**Records from a dataset:**
= Beginning of Section =

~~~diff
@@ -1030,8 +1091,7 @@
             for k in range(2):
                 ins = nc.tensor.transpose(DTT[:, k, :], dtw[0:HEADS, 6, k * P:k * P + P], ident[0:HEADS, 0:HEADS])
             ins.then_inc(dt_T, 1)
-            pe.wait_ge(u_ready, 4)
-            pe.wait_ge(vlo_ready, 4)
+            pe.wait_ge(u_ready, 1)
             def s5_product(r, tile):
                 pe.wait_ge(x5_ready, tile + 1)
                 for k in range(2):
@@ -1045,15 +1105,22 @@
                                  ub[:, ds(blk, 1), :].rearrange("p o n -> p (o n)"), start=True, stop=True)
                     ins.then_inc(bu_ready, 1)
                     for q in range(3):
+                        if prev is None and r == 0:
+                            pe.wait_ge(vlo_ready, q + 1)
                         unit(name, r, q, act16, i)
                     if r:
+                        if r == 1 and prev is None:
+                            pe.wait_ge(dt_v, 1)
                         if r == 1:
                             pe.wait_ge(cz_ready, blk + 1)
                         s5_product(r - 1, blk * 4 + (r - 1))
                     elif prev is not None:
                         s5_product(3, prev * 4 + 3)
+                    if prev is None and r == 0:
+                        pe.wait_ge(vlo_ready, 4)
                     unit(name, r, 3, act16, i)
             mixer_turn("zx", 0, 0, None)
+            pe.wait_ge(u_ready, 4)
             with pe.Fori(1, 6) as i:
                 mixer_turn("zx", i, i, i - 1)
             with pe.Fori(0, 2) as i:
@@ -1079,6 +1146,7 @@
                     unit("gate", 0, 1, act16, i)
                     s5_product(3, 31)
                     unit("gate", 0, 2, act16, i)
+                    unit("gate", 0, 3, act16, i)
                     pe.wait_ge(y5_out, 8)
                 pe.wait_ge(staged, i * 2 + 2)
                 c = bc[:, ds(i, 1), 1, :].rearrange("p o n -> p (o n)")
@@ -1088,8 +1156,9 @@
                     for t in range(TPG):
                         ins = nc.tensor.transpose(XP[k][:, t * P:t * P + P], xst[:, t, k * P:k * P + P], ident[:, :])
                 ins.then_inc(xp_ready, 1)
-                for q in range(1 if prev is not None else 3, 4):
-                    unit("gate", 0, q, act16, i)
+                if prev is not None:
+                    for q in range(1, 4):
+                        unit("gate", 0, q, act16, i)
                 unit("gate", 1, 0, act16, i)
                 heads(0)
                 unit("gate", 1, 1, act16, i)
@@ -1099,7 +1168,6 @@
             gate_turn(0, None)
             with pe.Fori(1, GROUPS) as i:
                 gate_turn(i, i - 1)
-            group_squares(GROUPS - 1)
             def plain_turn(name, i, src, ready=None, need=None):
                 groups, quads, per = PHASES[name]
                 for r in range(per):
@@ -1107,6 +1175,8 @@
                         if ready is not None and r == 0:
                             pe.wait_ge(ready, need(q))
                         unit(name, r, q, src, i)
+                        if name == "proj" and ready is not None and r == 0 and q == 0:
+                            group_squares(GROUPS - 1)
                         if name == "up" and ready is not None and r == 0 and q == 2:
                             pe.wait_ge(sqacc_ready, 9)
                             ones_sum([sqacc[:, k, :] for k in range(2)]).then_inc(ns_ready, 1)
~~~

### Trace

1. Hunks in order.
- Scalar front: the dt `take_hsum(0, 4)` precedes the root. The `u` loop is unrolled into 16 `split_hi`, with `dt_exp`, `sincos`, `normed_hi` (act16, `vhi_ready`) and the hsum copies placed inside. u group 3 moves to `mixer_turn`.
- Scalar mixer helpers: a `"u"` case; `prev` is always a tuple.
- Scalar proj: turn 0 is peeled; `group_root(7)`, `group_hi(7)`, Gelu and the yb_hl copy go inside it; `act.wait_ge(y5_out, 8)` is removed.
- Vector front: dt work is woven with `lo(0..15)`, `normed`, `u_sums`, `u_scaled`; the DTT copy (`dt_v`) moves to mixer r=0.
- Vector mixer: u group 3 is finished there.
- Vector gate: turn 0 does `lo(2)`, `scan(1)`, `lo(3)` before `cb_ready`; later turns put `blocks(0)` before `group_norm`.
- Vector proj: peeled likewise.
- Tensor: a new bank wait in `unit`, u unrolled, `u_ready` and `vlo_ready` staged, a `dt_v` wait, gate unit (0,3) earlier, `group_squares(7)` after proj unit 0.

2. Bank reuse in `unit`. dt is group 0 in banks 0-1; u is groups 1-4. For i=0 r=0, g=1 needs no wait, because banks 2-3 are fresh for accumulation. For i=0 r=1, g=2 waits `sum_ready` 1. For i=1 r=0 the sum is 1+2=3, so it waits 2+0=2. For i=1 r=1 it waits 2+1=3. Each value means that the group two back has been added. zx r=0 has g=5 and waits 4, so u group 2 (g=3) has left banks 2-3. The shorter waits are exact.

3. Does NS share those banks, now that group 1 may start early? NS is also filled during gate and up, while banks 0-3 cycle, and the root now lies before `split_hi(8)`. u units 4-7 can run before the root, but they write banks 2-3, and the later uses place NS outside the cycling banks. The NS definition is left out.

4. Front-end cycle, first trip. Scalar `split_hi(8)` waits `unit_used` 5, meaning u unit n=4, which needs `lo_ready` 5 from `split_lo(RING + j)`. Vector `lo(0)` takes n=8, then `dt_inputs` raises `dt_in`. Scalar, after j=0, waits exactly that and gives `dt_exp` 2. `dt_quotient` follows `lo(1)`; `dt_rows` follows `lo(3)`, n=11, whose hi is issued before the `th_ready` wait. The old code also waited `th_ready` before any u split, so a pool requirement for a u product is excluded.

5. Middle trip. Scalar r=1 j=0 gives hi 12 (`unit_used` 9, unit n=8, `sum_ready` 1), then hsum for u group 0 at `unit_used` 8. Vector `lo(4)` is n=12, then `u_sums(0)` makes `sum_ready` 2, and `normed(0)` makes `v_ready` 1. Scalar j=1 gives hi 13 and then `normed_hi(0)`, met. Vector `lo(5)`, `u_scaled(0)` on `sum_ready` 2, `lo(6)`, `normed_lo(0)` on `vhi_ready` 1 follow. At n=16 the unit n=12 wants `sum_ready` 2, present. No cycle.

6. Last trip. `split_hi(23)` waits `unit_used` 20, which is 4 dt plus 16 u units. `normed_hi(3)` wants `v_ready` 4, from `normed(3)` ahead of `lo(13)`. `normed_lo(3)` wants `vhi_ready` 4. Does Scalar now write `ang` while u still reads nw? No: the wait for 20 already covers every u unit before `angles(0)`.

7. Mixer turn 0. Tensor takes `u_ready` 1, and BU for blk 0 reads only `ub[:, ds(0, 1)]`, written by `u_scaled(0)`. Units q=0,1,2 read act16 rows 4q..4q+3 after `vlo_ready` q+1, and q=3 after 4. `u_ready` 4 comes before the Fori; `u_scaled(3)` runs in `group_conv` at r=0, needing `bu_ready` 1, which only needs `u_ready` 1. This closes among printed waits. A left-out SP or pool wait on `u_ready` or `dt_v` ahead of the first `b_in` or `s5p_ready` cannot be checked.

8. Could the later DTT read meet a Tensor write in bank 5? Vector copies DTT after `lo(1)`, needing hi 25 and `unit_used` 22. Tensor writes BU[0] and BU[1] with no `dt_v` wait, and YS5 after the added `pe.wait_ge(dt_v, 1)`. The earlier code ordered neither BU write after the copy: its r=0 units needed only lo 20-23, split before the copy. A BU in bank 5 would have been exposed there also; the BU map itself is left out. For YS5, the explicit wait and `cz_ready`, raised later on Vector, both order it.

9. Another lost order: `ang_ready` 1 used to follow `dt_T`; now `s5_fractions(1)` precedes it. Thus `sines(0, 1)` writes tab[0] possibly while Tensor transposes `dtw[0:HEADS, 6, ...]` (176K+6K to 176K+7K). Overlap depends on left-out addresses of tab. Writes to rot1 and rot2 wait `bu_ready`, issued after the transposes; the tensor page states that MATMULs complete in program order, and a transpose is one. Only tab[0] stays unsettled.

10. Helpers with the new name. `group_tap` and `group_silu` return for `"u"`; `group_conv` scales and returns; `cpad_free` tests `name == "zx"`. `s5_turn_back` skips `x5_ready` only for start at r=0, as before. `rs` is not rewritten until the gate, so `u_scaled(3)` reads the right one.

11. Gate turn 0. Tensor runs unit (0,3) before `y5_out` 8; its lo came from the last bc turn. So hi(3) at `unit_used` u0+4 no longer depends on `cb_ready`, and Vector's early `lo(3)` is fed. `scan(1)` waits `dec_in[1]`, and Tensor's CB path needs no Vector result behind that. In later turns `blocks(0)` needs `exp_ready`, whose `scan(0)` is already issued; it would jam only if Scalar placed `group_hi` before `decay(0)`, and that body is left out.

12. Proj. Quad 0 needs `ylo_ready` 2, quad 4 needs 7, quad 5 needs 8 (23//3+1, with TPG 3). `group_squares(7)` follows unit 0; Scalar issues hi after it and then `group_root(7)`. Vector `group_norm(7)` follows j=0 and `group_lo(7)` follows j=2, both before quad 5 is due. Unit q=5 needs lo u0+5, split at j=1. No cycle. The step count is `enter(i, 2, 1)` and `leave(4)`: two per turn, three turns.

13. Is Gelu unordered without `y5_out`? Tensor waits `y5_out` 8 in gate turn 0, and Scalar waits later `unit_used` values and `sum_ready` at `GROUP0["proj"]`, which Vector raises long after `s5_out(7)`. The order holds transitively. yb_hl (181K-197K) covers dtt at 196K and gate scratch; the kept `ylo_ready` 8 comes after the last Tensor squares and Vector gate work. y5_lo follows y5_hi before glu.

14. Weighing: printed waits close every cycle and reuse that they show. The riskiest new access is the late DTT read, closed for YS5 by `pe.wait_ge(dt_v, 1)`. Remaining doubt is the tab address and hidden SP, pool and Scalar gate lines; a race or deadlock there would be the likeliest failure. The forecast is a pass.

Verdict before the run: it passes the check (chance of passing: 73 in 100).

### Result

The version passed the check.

= End of Section =

**The task:**
Write out every line in the data that holds the string "blocks".

**Response:**
- Vector gate: turn 0 does `lo(2)`, `scan(1)`, `lo(3)` before `cb_ready`; later turns put `blocks(0)` before `group_norm`.
11. Gate turn 0. Tensor runs unit (0,3) before `y5_out` 8; its lo came from the last bc turn. So hi(3) at `unit_used` u0+4 no longer depends on `cb_ready`, and Vector's early `lo(3)` is fed. `scan(1)` waits `dec_in[1]`, and Tensor's CB path needs no Vector result behind that. In later turns `blocks(0)` needs `exp_ready`, whose `scan(0)` is already issued; it would jam only if Scalar placed `group_hi` before `decay(0)`, and that body is left out.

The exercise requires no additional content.